> [Exercise instructions] Pull every line that includes the word "tiles" from the data.
Dataset records START
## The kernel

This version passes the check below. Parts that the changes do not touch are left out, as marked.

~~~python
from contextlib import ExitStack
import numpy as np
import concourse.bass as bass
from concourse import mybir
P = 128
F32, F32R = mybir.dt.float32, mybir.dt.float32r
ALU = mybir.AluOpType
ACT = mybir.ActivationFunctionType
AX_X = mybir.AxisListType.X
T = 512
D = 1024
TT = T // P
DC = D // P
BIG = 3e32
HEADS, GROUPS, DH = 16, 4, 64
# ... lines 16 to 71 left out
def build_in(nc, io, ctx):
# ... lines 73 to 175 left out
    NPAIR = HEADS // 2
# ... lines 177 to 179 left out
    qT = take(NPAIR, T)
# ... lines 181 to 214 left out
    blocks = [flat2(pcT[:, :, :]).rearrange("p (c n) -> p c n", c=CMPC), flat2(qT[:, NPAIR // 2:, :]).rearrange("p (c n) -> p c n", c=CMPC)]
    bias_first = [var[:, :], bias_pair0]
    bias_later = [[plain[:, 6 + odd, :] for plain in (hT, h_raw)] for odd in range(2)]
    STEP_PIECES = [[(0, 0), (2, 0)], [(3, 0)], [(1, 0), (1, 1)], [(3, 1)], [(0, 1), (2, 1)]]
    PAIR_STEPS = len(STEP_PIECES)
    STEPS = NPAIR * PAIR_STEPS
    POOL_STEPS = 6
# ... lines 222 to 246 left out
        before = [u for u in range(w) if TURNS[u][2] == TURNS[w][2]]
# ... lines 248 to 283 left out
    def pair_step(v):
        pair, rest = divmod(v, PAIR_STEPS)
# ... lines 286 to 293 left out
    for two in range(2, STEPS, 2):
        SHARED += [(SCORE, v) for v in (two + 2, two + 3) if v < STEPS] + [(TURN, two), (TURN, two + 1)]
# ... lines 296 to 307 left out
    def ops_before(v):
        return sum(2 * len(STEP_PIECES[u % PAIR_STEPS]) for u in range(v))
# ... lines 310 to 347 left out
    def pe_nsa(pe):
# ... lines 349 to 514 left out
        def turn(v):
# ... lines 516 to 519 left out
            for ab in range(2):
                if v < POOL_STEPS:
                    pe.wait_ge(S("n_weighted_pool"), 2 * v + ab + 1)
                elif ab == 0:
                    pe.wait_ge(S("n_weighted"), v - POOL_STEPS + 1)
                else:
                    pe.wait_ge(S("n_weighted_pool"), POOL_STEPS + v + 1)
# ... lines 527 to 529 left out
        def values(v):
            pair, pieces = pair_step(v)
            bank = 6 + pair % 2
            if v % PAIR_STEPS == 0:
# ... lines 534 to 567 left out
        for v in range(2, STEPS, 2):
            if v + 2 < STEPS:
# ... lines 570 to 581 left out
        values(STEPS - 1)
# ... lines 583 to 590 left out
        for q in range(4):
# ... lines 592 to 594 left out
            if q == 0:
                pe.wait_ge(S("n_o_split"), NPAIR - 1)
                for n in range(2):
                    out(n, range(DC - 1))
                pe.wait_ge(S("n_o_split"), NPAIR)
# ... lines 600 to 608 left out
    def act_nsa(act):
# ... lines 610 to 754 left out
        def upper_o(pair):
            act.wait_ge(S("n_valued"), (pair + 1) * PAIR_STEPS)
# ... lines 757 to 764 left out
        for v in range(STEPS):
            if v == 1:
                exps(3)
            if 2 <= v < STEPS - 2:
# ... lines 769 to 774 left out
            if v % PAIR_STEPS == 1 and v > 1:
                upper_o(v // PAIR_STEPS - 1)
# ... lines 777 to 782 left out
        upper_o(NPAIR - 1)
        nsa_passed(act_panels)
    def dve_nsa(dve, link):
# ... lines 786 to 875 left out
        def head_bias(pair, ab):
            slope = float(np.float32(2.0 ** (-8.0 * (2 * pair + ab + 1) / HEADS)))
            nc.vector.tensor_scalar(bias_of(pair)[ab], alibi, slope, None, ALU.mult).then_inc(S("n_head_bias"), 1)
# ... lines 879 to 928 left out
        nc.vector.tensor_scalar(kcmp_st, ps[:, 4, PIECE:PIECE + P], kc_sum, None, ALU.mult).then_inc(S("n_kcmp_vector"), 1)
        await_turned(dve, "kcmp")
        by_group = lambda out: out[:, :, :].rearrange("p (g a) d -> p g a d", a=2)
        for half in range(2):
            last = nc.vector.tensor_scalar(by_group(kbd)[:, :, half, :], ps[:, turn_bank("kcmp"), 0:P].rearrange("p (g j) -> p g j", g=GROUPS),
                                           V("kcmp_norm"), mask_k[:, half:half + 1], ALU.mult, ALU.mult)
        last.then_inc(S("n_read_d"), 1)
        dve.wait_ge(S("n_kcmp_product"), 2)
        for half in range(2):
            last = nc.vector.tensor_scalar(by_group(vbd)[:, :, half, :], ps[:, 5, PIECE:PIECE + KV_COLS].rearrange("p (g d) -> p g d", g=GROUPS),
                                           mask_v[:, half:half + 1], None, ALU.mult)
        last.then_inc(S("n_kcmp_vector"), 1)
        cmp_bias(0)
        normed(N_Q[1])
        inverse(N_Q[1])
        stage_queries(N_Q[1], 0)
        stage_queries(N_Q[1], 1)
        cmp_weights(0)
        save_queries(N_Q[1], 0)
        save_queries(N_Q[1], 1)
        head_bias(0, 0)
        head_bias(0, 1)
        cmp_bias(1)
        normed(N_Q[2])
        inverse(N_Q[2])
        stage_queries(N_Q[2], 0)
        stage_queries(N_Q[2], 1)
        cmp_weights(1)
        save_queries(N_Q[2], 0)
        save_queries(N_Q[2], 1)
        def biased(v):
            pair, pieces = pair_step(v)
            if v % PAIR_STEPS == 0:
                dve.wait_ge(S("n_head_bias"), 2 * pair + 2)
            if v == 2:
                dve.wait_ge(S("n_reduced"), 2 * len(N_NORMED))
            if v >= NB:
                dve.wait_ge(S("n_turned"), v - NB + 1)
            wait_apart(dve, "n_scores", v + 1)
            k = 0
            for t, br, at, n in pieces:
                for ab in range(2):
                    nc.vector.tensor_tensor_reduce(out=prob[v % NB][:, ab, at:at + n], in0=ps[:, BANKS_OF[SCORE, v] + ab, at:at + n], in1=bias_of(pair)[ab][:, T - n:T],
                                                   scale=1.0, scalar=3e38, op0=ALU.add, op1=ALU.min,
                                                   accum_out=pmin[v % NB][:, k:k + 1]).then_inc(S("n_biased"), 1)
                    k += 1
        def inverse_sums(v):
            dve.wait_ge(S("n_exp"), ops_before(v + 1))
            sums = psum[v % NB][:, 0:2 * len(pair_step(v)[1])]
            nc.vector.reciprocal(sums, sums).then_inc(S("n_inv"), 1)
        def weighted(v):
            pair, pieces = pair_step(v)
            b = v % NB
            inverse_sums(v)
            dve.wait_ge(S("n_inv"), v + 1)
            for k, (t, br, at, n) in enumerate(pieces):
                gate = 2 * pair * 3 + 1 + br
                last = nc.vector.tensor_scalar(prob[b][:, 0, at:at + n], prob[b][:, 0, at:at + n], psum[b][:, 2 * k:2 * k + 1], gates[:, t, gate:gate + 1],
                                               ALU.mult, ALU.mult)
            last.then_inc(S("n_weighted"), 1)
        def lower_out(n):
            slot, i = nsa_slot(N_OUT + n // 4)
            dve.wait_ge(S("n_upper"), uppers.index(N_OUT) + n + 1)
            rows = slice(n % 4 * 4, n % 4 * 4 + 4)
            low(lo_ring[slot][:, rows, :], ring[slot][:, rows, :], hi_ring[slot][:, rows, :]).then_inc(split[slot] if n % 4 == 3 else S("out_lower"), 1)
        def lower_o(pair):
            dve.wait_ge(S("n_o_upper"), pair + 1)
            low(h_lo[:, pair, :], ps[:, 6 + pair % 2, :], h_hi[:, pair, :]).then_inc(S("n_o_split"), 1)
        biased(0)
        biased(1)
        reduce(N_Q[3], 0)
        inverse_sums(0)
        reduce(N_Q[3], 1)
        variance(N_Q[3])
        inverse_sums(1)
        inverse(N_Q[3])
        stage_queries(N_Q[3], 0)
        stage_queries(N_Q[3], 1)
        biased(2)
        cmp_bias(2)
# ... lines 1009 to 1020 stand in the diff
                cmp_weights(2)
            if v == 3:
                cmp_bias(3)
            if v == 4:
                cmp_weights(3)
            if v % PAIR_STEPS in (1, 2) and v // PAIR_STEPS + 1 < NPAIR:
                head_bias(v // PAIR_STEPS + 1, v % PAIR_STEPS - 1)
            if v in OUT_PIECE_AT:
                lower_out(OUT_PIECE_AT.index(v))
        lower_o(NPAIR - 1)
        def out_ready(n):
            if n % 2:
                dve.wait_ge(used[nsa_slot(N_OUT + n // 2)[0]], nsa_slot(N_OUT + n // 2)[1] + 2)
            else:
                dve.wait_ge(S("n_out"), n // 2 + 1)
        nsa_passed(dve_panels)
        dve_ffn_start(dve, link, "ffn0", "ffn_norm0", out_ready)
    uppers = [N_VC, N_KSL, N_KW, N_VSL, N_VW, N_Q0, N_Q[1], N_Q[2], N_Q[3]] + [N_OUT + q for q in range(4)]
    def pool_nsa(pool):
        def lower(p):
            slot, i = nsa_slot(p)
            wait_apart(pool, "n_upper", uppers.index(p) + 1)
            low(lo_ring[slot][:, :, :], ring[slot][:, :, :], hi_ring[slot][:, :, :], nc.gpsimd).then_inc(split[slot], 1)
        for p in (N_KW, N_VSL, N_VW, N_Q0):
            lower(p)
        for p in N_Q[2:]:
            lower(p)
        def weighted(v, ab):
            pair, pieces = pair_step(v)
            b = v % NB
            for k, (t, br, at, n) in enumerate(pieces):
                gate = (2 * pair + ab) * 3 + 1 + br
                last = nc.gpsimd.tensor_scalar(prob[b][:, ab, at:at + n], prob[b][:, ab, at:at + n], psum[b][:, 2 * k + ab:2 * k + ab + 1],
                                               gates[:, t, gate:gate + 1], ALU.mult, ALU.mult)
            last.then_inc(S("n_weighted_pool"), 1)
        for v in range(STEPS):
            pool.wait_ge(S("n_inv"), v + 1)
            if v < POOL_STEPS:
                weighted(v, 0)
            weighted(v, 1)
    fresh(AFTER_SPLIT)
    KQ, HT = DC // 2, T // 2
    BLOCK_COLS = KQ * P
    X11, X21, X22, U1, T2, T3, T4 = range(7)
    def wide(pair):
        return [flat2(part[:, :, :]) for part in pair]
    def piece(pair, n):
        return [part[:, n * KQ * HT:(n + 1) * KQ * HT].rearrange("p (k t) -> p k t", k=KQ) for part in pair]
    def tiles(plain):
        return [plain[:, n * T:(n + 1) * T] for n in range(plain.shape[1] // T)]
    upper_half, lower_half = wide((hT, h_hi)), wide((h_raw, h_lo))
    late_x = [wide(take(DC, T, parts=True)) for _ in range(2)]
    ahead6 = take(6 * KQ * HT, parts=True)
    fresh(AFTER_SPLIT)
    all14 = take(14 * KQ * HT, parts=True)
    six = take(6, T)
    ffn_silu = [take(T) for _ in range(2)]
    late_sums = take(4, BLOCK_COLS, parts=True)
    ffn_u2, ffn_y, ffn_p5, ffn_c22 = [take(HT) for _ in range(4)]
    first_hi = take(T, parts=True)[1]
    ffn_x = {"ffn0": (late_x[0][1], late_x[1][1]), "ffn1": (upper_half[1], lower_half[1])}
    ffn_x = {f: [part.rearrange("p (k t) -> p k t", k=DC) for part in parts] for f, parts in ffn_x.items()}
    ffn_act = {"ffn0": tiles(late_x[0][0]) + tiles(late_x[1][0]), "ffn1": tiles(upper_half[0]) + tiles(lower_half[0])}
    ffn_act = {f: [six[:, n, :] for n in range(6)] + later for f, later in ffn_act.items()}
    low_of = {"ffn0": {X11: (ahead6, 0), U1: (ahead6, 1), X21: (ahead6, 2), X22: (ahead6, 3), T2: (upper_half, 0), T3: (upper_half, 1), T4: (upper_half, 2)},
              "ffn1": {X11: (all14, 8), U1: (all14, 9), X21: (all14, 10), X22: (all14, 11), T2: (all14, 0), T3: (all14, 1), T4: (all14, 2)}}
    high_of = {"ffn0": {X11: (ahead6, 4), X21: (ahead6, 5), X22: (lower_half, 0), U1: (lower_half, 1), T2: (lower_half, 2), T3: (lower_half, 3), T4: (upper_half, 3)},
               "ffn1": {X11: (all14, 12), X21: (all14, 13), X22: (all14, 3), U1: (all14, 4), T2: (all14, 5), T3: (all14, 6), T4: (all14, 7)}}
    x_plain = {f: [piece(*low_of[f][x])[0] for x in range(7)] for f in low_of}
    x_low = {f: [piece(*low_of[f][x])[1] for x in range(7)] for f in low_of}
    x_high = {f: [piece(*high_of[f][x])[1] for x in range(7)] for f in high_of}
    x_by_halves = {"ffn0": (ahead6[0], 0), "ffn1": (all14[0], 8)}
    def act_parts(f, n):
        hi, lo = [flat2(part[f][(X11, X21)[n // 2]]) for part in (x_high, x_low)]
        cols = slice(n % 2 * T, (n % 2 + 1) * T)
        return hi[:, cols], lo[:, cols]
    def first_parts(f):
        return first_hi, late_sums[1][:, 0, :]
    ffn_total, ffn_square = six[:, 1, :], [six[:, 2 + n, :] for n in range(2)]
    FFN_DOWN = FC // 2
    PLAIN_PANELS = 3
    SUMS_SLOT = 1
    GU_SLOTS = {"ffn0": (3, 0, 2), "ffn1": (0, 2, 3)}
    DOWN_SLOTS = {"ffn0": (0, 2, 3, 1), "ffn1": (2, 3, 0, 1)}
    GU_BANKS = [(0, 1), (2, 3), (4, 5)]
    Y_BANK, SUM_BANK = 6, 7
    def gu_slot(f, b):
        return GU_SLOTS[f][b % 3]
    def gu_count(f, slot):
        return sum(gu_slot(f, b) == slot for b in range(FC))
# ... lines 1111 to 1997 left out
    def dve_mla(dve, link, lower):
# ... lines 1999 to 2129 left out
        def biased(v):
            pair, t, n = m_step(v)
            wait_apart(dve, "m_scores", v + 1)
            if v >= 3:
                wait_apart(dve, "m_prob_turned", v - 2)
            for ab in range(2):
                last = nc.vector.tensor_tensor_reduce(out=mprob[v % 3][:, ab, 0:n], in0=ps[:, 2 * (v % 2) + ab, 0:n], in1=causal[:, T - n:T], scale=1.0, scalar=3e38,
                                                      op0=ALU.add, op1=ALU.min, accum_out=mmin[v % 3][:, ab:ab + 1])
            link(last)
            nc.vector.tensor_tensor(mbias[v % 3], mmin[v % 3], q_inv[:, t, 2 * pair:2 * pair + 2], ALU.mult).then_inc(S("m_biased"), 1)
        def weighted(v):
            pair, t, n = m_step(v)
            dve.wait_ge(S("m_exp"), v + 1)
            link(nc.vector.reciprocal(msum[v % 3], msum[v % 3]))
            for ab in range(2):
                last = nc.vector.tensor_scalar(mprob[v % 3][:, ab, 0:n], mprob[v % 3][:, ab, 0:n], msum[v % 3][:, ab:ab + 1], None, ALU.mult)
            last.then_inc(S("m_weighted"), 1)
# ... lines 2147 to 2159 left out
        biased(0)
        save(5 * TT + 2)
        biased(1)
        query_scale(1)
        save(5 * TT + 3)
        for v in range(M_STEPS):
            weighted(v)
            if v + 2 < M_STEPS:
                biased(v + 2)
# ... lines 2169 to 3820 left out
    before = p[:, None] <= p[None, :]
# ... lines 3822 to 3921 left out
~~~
Dataset records END
> [Finished exercise]
    def tiles(plain):
    ffn_act = {"ffn0": tiles(late_x[0][0]) + tiles(late_x[1][0]), "ffn1": tiles(upper_half[0]) + tiles(lower_half[0])}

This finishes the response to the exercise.